■ **Task to carry out**:
The first line of the entries through the line bearing "- ACT, DVE, PE: the": copy these lines exactly and return nothing else.

[Stored entries]
_ _ _ _

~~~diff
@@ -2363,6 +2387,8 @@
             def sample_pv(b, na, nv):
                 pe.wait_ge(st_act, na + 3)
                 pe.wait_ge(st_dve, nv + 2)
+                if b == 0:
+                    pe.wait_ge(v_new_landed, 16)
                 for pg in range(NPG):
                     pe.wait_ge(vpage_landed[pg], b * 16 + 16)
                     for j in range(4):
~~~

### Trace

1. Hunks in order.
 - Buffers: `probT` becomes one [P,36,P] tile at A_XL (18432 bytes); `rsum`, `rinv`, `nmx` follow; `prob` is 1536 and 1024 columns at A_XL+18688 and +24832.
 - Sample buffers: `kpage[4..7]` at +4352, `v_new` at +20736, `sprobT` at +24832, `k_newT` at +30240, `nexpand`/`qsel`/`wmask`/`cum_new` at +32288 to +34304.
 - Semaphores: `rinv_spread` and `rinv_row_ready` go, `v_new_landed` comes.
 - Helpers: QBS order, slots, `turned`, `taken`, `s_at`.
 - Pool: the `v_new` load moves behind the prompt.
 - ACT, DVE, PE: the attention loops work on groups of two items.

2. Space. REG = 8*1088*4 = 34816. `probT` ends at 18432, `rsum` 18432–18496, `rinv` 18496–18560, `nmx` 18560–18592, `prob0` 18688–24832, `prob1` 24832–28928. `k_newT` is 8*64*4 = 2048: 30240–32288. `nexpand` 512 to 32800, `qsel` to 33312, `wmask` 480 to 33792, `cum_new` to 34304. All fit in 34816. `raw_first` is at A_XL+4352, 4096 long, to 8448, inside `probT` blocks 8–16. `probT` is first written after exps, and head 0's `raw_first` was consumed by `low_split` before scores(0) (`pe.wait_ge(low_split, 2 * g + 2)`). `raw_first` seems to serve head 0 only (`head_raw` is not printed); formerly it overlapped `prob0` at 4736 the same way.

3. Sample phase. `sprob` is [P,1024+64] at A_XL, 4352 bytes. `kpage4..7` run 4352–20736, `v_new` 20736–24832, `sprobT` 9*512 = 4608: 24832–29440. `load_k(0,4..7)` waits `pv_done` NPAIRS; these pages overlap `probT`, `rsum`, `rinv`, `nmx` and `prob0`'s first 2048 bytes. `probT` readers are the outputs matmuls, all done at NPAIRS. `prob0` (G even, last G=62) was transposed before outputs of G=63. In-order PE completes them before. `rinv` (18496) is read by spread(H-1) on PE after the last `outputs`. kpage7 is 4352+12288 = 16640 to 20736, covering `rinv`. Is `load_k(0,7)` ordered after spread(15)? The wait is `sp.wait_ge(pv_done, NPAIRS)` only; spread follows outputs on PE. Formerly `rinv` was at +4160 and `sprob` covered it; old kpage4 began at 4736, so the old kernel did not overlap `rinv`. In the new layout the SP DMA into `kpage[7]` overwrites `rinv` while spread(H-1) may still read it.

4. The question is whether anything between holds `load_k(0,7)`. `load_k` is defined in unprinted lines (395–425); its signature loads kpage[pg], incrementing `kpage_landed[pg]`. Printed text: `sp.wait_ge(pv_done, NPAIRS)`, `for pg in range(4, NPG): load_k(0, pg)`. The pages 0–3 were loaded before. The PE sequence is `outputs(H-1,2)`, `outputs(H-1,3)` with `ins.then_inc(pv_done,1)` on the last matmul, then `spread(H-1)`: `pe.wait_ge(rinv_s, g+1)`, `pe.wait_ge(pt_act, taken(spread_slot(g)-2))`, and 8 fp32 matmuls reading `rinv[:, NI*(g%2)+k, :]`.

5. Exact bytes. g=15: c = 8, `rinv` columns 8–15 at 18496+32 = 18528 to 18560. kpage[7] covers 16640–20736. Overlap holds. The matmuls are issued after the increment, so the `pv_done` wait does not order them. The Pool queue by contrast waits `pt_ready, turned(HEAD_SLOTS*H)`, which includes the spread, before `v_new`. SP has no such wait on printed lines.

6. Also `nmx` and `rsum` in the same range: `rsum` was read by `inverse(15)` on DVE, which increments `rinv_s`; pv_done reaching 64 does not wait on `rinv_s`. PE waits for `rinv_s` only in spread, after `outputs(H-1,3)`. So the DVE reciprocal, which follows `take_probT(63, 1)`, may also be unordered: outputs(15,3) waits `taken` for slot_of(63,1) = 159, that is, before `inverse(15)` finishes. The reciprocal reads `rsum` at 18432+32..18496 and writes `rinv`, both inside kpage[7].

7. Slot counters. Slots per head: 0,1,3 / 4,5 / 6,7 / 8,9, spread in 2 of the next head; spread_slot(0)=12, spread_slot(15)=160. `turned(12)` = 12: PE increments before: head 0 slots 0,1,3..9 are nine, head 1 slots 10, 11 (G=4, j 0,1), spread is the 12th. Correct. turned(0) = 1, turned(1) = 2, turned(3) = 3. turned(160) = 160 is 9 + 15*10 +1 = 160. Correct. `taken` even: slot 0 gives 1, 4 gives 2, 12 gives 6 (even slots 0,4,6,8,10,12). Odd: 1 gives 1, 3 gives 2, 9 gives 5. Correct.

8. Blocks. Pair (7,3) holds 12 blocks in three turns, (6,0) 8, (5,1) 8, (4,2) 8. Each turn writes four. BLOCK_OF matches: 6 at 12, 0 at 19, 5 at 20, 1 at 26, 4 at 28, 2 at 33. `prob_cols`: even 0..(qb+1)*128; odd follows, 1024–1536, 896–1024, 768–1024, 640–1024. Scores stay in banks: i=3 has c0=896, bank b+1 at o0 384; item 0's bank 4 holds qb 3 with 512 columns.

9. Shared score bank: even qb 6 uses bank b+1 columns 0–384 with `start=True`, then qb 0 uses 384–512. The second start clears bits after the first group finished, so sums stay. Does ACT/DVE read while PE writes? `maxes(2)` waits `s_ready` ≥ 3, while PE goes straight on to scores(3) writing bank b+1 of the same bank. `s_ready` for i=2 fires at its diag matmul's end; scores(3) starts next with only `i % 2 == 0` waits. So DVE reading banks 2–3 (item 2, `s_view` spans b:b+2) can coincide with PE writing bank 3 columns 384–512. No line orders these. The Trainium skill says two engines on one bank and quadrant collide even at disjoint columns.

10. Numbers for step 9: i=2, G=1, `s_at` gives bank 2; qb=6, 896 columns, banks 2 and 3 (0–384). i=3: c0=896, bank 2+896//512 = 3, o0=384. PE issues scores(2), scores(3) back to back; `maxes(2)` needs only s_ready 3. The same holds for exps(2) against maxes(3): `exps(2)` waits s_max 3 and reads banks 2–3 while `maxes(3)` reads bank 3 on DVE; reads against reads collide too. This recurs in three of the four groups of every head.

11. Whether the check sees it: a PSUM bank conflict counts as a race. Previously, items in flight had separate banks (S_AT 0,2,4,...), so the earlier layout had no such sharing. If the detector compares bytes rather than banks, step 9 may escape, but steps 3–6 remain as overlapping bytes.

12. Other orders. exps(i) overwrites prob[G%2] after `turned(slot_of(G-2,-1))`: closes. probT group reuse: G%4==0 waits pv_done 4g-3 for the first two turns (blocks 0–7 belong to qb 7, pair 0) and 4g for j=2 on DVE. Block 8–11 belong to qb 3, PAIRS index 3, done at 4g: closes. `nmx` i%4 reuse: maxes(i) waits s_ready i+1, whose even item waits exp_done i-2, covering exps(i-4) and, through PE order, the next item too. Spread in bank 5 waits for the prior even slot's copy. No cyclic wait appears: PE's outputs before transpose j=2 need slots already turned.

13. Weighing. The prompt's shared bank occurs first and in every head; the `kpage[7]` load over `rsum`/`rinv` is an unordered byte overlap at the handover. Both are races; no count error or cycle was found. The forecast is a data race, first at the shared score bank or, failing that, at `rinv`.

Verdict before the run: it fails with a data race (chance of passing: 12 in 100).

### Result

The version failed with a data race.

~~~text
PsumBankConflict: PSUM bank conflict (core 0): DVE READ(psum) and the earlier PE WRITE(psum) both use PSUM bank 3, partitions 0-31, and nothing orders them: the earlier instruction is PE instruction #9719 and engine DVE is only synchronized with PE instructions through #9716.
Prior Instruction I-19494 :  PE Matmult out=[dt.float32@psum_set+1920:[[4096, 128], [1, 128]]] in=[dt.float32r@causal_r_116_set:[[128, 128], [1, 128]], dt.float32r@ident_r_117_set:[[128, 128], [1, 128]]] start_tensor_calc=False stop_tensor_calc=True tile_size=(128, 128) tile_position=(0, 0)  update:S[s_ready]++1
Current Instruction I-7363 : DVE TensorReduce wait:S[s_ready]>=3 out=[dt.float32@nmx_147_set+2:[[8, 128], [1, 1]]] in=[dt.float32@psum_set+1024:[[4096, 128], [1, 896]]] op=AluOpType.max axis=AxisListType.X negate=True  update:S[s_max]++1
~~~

_ _ _ _

■ **Written response**:
~~~diff
@@ -2363,6 +2387,8 @@
             def sample_pv(b, na, nv):
                 pe.wait_ge(st_act, na + 3)
                 pe.wait_ge(st_dve, nv + 2)
+                if b == 0:
+                    pe.wait_ge(v_new_landed, 16)
                 for pg in range(NPG):
                     pe.wait_ge(vpage_landed[pg], b * 16 + 16)
                     for j in range(4):
~~~

### Trace

1. Hunks in order.
 - Buffers: `probT` becomes one [P,36,P] tile at A_XL (18432 bytes); `rsum`, `rinv`, `nmx` follow; `prob` is 1536 and 1024 columns at A_XL+18688 and +24832.
 - Sample buffers: `kpage[4..7]` at +4352, `v_new` at +20736, `sprobT` at +24832, `k_newT` at +30240, `nexpand`/`qsel`/`wmask`/`cum_new` at +32288 to +34304.
 - Semaphores: `rinv_spread` and `rinv_row_ready` go, `v_new_landed` comes.
 - Helpers: QBS order, slots, `turned`, `taken`, `s_at`.
 - Pool: the `v_new` load moves behind the prompt.
 - ACT, DVE, PE: the attention loops work on groups of two items.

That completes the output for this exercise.